• About this exercise
Below are records; reproduce exactly the lines from the one that has "1. Hunks in order." through the one that has "2. Do the constants", ends included, and nothing more.

• Entries taken from a collection
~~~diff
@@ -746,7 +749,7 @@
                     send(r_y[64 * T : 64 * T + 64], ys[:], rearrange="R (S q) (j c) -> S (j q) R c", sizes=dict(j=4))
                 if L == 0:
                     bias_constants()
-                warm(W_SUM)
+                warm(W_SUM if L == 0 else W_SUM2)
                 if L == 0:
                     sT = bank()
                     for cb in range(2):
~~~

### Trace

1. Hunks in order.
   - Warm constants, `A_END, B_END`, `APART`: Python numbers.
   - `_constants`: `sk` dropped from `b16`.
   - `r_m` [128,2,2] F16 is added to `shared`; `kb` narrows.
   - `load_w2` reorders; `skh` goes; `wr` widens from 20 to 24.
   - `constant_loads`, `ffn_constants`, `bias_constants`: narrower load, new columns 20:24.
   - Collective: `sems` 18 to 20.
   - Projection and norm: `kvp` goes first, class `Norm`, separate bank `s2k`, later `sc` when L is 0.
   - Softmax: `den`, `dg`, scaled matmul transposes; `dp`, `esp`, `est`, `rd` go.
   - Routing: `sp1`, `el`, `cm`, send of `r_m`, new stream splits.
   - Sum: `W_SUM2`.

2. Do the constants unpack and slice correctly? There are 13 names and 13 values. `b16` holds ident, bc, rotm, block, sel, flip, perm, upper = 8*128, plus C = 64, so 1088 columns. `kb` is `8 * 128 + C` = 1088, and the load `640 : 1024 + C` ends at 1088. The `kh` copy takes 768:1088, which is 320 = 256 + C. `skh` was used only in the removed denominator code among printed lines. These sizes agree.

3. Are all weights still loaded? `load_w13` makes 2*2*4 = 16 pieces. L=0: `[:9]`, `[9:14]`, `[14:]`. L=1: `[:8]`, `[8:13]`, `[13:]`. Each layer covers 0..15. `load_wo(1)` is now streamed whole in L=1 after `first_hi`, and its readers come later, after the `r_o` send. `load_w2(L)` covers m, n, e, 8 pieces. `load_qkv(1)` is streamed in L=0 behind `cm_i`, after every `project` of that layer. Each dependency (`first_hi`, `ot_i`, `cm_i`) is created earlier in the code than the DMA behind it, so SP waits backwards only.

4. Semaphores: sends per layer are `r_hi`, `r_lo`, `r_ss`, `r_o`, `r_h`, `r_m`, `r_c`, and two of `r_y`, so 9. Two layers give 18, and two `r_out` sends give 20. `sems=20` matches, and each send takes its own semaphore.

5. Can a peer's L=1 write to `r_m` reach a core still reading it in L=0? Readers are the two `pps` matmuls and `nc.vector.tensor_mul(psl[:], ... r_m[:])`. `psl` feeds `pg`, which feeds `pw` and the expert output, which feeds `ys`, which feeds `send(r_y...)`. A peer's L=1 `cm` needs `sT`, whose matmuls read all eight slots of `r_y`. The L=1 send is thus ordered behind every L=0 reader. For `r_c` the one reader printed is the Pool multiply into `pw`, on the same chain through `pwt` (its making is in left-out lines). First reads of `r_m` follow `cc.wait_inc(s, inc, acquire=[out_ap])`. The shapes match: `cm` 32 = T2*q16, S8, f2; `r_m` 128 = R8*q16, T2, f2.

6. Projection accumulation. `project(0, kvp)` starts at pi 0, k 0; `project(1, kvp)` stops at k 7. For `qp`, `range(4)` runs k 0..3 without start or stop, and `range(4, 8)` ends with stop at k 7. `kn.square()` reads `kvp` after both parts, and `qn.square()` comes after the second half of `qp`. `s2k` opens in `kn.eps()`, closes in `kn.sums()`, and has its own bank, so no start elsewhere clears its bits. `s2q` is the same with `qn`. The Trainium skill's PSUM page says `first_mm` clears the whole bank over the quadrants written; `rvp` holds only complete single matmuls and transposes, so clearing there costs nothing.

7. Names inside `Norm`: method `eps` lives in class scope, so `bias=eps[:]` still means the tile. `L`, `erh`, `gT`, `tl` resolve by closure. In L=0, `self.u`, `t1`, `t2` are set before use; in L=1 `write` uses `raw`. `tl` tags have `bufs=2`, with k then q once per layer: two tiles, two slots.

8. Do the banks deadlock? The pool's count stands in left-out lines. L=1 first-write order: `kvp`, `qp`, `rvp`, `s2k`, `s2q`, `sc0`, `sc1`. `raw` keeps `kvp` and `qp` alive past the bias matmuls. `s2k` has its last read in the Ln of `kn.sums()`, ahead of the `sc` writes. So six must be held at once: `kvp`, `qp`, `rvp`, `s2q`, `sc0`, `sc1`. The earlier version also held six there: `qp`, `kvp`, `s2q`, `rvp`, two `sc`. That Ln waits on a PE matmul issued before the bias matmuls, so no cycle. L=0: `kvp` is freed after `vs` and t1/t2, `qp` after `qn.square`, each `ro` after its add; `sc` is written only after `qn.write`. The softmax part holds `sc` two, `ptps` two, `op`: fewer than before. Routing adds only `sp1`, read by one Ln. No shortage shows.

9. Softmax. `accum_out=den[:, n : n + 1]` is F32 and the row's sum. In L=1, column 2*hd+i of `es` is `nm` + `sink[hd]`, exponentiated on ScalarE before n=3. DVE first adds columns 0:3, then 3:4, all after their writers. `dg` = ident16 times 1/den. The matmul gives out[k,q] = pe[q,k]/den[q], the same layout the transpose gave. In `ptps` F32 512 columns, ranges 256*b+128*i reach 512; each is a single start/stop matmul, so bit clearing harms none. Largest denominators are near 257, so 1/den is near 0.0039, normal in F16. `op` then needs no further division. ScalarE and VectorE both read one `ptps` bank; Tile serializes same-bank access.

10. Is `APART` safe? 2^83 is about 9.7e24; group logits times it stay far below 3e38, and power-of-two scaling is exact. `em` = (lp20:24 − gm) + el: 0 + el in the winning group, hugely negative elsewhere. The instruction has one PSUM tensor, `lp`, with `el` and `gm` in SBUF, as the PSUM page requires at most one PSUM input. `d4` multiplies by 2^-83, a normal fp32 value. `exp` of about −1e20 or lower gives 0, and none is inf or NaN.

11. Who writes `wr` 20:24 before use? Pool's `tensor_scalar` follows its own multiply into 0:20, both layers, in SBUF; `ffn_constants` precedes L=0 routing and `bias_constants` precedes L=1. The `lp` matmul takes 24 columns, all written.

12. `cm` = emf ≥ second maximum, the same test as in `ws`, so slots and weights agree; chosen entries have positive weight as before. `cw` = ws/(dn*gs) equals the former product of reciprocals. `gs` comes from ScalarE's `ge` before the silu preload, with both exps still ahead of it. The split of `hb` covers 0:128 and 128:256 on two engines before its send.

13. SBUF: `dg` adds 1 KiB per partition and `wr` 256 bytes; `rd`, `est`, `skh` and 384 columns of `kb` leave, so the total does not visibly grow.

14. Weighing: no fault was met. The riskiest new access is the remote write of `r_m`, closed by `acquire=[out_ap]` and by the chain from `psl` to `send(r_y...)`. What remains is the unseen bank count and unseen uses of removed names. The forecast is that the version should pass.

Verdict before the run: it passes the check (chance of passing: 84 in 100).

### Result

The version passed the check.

...

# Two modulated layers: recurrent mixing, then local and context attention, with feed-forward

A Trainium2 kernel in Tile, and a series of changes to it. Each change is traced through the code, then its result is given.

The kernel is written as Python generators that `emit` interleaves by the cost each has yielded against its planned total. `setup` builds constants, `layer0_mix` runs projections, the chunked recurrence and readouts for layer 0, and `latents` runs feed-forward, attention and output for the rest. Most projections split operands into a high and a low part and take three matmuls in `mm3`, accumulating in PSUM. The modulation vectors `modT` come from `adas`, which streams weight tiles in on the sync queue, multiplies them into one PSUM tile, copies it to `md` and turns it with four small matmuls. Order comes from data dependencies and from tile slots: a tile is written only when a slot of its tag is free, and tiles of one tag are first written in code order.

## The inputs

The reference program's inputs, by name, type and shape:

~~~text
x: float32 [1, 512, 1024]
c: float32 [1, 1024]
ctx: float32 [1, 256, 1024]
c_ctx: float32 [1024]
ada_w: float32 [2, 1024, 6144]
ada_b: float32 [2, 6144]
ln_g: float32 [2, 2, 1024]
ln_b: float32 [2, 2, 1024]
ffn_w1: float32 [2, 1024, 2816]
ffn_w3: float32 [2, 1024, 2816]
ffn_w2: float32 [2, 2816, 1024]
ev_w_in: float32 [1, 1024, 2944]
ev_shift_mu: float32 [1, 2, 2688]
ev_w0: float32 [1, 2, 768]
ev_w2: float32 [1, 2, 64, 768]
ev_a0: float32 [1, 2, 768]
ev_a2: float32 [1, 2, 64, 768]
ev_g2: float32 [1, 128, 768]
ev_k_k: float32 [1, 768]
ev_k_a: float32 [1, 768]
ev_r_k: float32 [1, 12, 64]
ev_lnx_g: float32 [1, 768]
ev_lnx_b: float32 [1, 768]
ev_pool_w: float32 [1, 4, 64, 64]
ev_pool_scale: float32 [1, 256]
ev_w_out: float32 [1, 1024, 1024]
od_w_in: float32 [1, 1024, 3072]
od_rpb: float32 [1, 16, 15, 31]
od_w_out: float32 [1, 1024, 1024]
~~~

--

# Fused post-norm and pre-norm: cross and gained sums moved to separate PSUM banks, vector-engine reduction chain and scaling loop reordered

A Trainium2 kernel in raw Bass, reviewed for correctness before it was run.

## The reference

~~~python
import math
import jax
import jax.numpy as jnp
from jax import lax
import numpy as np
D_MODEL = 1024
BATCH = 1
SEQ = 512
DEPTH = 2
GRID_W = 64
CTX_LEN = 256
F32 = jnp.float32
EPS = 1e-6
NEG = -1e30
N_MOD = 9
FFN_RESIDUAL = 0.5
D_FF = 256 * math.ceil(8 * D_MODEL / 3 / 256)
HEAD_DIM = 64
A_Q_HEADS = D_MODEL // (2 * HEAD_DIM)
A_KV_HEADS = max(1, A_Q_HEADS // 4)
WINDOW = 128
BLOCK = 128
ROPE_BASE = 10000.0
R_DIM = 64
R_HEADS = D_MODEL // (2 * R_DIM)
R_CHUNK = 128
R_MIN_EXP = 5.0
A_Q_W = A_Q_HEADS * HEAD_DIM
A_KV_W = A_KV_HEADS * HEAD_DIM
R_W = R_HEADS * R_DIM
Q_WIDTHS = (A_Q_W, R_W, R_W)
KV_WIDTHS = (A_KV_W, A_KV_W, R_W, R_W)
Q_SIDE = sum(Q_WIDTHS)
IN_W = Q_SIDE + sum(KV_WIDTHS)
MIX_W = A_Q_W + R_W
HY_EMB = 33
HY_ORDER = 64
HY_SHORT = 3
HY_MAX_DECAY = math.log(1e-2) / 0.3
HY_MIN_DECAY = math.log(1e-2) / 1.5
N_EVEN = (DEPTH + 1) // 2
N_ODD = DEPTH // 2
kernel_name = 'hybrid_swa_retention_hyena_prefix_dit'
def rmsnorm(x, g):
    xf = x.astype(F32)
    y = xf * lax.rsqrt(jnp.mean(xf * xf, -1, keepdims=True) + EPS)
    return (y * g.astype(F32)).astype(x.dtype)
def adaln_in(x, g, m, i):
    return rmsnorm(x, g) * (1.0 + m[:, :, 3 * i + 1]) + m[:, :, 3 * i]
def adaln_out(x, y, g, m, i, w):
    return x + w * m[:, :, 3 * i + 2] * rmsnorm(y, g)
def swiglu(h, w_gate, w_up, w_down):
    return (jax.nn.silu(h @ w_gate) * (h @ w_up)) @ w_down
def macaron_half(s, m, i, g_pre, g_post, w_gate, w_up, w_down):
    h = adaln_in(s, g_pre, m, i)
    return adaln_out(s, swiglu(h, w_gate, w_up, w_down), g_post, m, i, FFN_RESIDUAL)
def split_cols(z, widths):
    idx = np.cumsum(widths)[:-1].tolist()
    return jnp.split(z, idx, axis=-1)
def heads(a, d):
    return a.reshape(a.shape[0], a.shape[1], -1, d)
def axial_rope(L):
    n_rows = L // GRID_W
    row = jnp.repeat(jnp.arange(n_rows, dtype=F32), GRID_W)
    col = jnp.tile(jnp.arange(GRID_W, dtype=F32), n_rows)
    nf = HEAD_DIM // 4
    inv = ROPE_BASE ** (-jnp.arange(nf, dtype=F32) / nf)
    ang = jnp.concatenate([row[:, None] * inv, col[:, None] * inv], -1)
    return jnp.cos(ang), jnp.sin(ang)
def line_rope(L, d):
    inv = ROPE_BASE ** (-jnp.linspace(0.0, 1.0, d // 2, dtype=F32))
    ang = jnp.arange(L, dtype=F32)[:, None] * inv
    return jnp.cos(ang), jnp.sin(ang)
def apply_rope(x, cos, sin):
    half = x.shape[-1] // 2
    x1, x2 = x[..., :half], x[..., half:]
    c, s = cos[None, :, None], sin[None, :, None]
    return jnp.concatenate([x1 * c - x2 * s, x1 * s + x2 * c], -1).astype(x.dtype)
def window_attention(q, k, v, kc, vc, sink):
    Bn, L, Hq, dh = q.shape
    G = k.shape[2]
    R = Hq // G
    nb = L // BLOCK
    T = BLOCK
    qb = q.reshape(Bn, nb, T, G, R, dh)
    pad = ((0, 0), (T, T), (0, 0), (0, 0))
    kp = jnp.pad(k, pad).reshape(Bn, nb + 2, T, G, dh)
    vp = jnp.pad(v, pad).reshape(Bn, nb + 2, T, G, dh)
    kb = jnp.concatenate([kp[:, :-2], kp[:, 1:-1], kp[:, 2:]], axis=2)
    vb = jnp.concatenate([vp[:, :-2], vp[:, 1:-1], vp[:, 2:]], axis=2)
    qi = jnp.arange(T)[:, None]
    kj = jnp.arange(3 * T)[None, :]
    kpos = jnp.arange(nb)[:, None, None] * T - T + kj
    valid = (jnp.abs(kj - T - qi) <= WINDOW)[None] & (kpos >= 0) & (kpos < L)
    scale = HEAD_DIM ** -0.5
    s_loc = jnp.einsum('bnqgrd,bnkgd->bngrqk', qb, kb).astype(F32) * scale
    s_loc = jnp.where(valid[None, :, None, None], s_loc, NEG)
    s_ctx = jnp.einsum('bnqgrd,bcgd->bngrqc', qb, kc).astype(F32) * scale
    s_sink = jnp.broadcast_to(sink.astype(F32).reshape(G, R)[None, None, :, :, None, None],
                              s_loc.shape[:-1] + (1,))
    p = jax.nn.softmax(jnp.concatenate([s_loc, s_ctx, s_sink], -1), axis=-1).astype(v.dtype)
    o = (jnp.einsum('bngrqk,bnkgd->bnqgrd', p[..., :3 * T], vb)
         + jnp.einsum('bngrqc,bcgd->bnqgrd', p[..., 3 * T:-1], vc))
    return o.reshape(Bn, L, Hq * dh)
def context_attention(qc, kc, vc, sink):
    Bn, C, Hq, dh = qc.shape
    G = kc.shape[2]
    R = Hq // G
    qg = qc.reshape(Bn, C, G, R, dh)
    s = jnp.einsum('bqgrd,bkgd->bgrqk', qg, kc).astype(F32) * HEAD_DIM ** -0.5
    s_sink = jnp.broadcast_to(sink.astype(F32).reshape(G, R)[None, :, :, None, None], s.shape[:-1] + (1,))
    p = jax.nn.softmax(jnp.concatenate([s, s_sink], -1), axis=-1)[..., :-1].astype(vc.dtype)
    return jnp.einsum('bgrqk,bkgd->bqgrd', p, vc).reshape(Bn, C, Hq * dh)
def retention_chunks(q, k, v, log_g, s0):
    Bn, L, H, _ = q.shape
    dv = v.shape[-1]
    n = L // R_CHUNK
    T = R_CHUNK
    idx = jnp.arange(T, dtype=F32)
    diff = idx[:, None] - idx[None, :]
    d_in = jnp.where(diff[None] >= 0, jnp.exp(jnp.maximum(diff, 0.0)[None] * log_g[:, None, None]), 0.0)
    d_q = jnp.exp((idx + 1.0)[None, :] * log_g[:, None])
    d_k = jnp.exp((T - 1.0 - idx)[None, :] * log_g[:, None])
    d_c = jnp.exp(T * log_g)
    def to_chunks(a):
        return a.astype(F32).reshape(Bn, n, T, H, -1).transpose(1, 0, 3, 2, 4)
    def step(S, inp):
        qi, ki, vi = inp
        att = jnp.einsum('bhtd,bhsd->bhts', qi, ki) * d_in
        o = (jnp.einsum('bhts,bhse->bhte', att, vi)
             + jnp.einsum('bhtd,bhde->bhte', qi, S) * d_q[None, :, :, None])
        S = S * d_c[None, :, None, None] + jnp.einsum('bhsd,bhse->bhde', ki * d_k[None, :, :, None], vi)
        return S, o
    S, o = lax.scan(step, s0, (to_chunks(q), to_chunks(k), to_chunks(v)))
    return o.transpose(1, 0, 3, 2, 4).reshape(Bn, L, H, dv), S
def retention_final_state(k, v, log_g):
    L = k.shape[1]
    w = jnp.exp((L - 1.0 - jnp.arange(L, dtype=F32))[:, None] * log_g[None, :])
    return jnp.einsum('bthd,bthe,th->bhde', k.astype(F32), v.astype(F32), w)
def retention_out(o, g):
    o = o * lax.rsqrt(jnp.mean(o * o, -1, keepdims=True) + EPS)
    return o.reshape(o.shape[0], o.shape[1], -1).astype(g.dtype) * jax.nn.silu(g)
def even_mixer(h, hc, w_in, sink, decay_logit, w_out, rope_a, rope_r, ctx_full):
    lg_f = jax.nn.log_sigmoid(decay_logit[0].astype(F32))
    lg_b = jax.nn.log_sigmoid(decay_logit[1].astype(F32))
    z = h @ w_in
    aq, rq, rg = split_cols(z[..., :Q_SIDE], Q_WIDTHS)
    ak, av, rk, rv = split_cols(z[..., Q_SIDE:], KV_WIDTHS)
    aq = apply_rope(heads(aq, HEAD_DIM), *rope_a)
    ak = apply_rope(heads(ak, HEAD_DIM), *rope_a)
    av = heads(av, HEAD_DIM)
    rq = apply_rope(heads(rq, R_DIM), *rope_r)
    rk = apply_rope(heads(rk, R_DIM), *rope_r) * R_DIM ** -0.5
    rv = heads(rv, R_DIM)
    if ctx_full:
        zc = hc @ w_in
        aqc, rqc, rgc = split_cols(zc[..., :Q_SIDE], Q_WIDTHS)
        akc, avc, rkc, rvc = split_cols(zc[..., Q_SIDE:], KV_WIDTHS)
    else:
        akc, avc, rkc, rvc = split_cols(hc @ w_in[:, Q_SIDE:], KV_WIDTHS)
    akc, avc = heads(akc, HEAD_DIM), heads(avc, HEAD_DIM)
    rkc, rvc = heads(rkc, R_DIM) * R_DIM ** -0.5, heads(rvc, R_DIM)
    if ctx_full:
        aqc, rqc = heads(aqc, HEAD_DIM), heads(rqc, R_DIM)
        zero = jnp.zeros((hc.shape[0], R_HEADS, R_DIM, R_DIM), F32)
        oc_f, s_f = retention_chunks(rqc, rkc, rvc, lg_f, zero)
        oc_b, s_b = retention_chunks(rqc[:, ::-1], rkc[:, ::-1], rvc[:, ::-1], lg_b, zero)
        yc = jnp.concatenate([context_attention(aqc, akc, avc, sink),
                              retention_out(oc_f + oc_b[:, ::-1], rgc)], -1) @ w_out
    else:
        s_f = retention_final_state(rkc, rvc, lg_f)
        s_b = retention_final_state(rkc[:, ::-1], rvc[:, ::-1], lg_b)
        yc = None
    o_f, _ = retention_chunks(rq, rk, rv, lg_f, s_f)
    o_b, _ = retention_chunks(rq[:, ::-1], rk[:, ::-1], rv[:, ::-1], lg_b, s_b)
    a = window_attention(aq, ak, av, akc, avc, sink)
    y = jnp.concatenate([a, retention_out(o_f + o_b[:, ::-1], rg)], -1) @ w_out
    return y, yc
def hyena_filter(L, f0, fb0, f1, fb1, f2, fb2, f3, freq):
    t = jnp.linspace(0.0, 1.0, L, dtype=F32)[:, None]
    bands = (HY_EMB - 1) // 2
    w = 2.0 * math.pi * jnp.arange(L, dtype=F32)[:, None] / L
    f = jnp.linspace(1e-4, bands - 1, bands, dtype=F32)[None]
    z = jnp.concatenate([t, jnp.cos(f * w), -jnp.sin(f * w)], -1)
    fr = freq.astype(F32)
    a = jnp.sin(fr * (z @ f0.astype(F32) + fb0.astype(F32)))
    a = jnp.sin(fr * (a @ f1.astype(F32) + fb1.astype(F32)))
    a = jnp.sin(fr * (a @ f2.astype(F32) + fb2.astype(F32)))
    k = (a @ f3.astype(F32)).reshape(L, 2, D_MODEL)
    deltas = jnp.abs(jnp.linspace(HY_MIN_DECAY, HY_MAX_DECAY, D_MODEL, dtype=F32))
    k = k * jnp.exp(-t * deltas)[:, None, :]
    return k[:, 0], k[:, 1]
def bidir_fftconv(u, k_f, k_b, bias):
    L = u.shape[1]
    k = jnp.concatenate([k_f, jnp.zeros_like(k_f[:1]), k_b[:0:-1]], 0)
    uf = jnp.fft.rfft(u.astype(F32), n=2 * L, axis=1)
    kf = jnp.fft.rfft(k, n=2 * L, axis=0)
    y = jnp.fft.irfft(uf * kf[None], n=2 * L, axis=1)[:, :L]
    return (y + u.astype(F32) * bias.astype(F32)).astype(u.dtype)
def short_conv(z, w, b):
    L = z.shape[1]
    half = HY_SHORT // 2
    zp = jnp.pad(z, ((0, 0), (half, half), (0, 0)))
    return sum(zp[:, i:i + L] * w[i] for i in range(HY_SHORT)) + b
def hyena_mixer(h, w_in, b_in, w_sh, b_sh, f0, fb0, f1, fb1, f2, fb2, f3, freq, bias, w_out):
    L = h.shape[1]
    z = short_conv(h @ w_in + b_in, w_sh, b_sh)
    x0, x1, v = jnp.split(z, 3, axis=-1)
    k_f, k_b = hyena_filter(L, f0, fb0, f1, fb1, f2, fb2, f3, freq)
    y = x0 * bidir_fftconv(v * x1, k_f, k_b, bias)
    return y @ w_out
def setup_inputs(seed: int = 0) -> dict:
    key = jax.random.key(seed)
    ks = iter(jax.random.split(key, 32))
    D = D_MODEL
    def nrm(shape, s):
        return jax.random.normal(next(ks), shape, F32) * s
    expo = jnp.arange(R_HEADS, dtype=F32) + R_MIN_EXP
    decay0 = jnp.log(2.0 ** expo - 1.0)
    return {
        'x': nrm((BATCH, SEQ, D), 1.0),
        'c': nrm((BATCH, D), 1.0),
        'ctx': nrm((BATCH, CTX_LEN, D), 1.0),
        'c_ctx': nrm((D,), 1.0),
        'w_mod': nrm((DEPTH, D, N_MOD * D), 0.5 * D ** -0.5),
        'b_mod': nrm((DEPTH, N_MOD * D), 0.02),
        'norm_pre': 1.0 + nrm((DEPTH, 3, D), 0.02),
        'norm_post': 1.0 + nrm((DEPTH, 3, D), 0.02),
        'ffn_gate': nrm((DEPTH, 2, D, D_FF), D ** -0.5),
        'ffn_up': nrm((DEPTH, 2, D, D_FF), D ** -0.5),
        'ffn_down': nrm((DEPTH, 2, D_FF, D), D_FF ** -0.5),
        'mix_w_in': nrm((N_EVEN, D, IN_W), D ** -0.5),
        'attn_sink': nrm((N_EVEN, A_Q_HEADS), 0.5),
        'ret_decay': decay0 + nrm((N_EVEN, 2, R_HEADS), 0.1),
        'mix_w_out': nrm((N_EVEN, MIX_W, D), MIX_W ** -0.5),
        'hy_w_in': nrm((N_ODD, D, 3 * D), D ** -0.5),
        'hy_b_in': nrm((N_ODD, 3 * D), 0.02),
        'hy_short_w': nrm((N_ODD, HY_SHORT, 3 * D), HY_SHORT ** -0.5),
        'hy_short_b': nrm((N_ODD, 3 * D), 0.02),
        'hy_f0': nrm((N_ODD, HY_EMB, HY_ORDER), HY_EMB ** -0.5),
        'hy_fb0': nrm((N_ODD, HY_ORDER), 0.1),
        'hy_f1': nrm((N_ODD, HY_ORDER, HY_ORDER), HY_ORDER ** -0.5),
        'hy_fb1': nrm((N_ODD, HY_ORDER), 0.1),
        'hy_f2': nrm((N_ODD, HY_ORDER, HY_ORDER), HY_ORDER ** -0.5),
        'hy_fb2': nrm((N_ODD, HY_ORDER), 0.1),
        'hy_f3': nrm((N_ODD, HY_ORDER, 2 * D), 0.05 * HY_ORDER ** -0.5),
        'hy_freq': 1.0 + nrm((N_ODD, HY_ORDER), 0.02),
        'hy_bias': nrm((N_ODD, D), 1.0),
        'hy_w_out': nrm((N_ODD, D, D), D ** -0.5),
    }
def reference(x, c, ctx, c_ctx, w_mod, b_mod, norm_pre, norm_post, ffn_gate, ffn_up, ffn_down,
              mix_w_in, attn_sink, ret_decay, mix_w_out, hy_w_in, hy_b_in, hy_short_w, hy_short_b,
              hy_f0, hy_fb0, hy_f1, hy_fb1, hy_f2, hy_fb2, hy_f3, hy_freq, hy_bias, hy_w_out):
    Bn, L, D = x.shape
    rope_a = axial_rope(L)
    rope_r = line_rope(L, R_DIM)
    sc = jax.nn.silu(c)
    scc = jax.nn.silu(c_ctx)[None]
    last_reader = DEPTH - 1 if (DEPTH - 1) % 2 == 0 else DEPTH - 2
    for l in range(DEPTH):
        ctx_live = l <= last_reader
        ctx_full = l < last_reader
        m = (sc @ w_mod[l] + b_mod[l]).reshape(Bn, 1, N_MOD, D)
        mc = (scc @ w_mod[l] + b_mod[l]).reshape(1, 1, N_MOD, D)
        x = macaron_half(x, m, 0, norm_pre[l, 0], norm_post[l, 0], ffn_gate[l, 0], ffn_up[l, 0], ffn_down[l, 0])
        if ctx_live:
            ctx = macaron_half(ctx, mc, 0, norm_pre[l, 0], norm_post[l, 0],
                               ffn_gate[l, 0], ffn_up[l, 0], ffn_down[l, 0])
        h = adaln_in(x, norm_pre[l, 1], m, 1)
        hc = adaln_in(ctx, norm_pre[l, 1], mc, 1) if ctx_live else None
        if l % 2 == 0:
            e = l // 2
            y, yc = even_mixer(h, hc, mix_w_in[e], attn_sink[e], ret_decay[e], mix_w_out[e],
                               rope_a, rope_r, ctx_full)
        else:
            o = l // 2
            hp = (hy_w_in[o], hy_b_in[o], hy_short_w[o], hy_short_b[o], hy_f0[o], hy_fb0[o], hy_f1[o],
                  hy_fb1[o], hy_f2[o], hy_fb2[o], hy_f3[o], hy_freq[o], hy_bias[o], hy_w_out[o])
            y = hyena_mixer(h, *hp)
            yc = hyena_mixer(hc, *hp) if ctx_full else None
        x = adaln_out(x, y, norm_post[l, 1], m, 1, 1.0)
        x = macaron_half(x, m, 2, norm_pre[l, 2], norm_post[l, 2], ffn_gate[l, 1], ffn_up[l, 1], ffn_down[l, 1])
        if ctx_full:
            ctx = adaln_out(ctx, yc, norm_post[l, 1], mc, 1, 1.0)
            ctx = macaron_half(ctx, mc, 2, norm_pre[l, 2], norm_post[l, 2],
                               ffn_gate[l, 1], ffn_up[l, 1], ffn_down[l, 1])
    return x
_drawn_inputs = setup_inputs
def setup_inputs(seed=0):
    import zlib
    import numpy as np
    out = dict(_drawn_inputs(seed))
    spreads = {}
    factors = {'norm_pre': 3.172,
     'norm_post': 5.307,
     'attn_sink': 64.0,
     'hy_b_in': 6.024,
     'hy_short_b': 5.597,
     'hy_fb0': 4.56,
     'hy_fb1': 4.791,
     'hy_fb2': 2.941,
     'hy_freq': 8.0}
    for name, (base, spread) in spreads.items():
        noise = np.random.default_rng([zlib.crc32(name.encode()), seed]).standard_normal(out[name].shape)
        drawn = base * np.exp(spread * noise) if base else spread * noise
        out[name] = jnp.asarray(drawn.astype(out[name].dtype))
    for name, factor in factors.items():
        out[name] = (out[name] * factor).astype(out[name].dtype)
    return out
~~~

• Written reply
1. Hunks in order.
   - Warm constants, `A_END, B_END`, `APART`: Python numbers.
   - `_constants`: `sk` dropped from `b16`.
   - `r_m` [128,2,2] F16 is added to `shared`; `kb` narrows.
   - `load_w2` reorders; `skh` goes; `wr` widens from 20 to 24.
   - `constant_loads`, `ffn_constants`, `bias_constants`: narrower load, new columns 20:24.
   - Collective: `sems` 18 to 20.
   - Projection and norm: `kvp` goes first, class `Norm`, separate bank `s2k`, later `sc` when L is 0.
   - Softmax: `den`, `dg`, scaled matmul transposes; `dp`, `esp`, `est`, `rd` go.
   - Routing: `sp1`, `el`, `cm`, send of `r_m`, new stream splits.
   - Sum: `W_SUM2`.

2. Do the constants unpack and slice correctly? There are 13 names and 13 values. `b16` holds ident, bc, rotm, block, sel, flip, perm, upper = 8*128, plus C = 64, so 1088 columns. `kb` is `8 * 128 + C` = 1088, and the load `640 : 1024 + C` ends at 1088. The `kh` copy takes 768:1088, which is 320 = 256 + C. `skh` was used only in the removed denominator code among printed lines. These sizes agree.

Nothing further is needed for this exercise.